(EXERCISE DATA begins)
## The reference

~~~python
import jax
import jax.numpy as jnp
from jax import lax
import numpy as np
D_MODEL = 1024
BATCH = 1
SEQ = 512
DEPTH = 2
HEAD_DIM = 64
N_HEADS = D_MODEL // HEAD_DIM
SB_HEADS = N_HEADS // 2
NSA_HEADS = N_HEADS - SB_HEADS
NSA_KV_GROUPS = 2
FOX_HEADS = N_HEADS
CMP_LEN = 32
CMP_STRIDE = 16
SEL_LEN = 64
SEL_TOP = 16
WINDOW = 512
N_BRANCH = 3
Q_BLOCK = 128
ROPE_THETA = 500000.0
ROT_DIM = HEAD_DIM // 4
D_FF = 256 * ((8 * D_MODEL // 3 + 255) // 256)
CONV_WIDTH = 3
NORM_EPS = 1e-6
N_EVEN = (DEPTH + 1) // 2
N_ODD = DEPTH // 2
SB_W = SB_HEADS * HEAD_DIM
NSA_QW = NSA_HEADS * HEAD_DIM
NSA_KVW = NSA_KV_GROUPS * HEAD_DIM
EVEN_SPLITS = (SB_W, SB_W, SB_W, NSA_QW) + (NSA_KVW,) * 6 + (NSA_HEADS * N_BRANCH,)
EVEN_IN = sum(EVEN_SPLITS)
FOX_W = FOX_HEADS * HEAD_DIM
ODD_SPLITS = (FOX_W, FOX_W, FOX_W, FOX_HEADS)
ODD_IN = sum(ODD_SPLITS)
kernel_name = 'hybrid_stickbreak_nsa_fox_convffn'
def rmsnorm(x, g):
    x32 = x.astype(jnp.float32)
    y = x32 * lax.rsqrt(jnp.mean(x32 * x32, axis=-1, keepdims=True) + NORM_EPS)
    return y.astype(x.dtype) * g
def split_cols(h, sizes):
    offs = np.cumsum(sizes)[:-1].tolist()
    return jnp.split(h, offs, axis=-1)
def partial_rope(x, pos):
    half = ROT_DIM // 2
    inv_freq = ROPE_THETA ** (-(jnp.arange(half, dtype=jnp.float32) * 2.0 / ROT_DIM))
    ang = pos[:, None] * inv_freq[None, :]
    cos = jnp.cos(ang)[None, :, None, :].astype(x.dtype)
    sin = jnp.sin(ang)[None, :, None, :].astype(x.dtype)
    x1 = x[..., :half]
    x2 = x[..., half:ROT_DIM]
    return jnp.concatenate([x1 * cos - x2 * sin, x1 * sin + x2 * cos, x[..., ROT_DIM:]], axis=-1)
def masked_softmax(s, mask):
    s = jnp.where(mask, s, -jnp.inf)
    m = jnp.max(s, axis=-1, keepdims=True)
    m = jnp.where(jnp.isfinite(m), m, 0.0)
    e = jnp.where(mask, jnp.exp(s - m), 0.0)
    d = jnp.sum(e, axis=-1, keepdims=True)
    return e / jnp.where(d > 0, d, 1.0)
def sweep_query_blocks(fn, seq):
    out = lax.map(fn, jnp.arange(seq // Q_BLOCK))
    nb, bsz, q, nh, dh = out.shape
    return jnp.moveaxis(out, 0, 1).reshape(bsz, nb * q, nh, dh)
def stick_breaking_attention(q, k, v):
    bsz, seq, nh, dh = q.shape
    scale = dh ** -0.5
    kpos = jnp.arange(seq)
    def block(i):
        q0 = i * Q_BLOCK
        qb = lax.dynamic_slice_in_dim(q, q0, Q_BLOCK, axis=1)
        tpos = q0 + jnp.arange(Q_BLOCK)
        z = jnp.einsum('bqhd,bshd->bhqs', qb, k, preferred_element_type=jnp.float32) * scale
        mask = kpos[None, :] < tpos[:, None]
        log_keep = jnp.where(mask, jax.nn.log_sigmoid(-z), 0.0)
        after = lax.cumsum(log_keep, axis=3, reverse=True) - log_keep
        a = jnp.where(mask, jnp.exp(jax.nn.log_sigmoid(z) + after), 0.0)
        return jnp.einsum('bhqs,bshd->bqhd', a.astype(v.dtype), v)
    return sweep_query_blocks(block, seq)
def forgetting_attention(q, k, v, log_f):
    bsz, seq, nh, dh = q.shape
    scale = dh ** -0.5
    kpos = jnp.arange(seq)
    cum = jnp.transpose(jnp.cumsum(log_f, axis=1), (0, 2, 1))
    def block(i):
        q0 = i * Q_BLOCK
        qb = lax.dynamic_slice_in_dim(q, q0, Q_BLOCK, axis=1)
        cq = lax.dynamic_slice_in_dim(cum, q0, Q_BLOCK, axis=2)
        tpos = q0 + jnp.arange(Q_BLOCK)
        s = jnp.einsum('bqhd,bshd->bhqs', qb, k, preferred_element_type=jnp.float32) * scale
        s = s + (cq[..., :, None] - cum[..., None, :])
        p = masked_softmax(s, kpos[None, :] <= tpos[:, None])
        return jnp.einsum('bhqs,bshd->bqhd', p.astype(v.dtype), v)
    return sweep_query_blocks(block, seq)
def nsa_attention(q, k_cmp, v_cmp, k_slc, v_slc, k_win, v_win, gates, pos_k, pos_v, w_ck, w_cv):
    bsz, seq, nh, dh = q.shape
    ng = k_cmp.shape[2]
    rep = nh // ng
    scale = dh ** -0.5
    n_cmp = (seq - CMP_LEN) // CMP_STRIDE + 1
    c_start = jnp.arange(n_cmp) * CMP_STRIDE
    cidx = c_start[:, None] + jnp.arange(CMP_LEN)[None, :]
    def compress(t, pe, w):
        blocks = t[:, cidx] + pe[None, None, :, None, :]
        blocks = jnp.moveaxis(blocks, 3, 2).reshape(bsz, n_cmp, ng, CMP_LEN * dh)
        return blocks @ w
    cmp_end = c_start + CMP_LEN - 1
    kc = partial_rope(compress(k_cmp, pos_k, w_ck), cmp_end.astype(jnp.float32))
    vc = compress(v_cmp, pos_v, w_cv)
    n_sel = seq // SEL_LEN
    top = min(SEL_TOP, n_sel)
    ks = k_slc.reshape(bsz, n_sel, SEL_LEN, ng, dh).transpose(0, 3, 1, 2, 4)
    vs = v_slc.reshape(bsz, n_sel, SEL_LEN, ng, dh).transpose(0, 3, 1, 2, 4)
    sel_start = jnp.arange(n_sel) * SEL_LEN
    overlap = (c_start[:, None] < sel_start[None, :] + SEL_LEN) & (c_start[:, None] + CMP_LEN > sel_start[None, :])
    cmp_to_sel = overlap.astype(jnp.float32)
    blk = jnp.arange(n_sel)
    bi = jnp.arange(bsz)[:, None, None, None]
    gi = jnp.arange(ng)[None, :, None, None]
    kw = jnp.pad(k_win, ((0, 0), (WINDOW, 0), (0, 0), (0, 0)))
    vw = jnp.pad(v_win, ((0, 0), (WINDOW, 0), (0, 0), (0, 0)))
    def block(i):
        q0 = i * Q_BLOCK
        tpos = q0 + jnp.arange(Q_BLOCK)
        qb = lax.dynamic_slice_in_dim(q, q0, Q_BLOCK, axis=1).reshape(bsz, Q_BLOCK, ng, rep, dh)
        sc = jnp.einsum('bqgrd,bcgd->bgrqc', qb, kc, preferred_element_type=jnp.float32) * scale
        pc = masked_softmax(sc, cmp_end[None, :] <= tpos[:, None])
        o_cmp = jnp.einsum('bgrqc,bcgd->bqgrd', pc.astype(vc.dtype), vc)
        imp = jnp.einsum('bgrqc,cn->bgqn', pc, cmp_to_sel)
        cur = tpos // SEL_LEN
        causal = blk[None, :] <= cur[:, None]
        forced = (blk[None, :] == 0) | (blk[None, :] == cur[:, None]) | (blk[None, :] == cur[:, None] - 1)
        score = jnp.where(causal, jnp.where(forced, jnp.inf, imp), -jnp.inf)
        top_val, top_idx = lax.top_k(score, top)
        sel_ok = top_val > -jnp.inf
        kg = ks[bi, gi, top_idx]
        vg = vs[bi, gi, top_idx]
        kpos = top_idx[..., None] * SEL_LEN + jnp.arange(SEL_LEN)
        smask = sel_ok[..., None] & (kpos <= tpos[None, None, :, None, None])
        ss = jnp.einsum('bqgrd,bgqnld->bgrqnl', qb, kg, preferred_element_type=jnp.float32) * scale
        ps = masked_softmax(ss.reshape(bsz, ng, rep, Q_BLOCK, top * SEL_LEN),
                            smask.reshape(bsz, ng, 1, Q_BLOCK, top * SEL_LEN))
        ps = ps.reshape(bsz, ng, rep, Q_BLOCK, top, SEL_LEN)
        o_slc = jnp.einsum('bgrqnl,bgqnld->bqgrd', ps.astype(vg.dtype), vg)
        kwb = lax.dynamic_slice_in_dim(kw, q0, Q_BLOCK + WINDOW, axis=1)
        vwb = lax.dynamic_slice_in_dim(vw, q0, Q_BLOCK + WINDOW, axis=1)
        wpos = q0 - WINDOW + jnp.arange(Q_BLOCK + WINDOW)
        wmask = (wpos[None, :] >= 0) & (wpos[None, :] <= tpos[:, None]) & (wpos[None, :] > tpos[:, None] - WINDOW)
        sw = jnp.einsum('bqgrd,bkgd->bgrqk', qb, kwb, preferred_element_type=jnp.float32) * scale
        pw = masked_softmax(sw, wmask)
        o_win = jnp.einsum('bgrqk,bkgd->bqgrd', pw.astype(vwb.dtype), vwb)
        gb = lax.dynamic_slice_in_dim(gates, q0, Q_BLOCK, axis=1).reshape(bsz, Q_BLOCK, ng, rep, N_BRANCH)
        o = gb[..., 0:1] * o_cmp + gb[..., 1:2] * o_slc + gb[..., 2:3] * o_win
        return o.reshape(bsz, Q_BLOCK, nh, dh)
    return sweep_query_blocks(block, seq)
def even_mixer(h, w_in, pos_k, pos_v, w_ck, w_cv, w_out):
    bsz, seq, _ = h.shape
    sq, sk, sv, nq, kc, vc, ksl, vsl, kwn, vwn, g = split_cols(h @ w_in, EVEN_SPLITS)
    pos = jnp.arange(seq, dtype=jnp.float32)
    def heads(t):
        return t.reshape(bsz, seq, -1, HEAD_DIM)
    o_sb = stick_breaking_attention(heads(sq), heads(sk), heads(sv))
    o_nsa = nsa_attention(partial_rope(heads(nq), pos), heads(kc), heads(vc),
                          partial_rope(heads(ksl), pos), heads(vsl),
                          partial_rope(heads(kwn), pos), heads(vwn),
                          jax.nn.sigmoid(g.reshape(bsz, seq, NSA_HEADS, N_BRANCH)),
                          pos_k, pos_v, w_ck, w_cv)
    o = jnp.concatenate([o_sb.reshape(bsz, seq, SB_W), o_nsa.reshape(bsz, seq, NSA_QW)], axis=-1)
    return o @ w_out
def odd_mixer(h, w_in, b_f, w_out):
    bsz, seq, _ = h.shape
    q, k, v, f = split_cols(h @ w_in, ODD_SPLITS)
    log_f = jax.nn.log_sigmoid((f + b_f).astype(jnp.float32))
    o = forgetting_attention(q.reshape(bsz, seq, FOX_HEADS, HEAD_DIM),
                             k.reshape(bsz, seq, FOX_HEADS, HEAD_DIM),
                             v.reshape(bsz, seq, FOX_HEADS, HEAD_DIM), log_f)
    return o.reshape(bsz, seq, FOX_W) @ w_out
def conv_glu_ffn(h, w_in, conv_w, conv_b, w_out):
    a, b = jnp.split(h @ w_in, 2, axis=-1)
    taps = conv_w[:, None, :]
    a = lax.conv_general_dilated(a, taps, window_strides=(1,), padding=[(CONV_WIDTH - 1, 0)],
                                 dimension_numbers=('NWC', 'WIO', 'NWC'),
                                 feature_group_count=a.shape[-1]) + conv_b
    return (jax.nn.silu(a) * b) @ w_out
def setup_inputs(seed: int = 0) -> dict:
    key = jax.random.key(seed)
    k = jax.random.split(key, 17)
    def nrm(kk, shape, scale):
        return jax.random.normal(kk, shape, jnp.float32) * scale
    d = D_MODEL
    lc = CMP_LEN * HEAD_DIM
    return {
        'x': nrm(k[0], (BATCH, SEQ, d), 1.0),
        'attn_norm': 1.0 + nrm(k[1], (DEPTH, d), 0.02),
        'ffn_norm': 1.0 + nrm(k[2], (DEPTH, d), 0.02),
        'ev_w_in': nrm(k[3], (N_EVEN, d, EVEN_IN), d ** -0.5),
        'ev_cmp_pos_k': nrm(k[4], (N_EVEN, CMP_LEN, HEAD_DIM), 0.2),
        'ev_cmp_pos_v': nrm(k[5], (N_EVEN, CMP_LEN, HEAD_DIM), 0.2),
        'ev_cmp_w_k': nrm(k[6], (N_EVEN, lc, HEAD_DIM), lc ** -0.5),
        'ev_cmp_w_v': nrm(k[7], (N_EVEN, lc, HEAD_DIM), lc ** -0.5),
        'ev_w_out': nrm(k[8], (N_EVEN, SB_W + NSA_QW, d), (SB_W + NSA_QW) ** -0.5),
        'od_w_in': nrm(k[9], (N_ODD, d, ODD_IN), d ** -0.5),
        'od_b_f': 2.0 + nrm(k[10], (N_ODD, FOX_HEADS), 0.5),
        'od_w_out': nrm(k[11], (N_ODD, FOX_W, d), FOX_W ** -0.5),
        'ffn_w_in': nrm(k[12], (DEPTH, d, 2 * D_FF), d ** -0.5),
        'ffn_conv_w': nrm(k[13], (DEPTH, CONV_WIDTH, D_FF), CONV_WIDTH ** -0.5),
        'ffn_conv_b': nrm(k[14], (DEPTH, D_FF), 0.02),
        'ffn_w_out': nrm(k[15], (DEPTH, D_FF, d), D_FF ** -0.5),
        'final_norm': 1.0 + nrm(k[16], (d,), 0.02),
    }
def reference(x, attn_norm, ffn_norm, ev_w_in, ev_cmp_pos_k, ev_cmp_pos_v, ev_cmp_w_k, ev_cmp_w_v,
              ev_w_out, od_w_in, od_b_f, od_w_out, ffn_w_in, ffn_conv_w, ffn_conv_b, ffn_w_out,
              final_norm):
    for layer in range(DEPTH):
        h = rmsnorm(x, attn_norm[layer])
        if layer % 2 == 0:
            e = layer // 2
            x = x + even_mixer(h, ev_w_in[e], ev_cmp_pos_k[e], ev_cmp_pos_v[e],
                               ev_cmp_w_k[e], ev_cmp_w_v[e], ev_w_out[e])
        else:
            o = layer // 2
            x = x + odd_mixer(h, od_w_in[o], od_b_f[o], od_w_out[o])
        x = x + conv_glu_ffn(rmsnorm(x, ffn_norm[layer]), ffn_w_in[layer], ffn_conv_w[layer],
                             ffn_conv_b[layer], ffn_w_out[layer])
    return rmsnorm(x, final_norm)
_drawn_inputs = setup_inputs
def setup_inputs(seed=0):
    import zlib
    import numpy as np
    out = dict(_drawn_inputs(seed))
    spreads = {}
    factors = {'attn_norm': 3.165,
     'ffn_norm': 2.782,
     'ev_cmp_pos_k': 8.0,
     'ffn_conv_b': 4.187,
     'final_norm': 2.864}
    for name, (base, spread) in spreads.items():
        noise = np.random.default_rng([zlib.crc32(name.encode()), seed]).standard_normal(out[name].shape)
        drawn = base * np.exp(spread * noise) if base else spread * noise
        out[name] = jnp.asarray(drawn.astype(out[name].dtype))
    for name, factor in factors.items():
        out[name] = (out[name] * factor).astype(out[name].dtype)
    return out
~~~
(EXERCISE DATA ends)
→ **TO DO**: Starting with the line that holds "D_FF, d), D_FF" and ending with the line that holds "for name, (base, spread)", retype every line in the data above exactly, and nothing else.

→ **EXERCISE SOLUTION**:
        'ffn_w_out': nrm(k[15], (DEPTH, D_FF, d), D_FF ** -0.5),
        'final_norm': 1.0 + nrm(k[16], (d,), 0.02),
    }
def reference(x, attn_norm, ffn_norm, ev_w_in, ev_cmp_pos_k, ev_cmp_pos_v, ev_cmp_w_k, ev_cmp_w_v,
              ev_w_out, od_w_in, od_b_f, od_w_out, ffn_w_in, ffn_conv_w, ffn_conv_b, ffn_w_out,
              final_norm):
    for layer in range(DEPTH):
        h = rmsnorm(x, attn_norm[layer])
        if layer % 2 == 0:
            e = layer // 2
            x = x + even_mixer(h, ev_w_in[e], ev_cmp_pos_k[e], ev_cmp_pos_v[e],
                               ev_cmp_w_k[e], ev_cmp_w_v[e], ev_w_out[e])
        else:
            o = layer // 2
            x = x + odd_mixer(h, od_w_in[o], od_b_f[o], od_w_out[o])
        x = x + conv_glu_ffn(rmsnorm(x, ffn_norm[layer]), ffn_w_in[layer], ffn_conv_w[layer],
                             ffn_conv_b[layer], ffn_w_out[layer])
    return rmsnorm(x, final_norm)
_drawn_inputs = setup_inputs
def setup_inputs(seed=0):
    import zlib
    import numpy as np
    out = dict(_drawn_inputs(seed))
    spreads = {}
    factors = {'attn_norm': 3.165,
     'ffn_norm': 2.782,
     'ev_cmp_pos_k': 8.0,
     'ffn_conv_b': 4.187,
     'final_norm': 2.864}
    for name, (base, spread) in spreads.items():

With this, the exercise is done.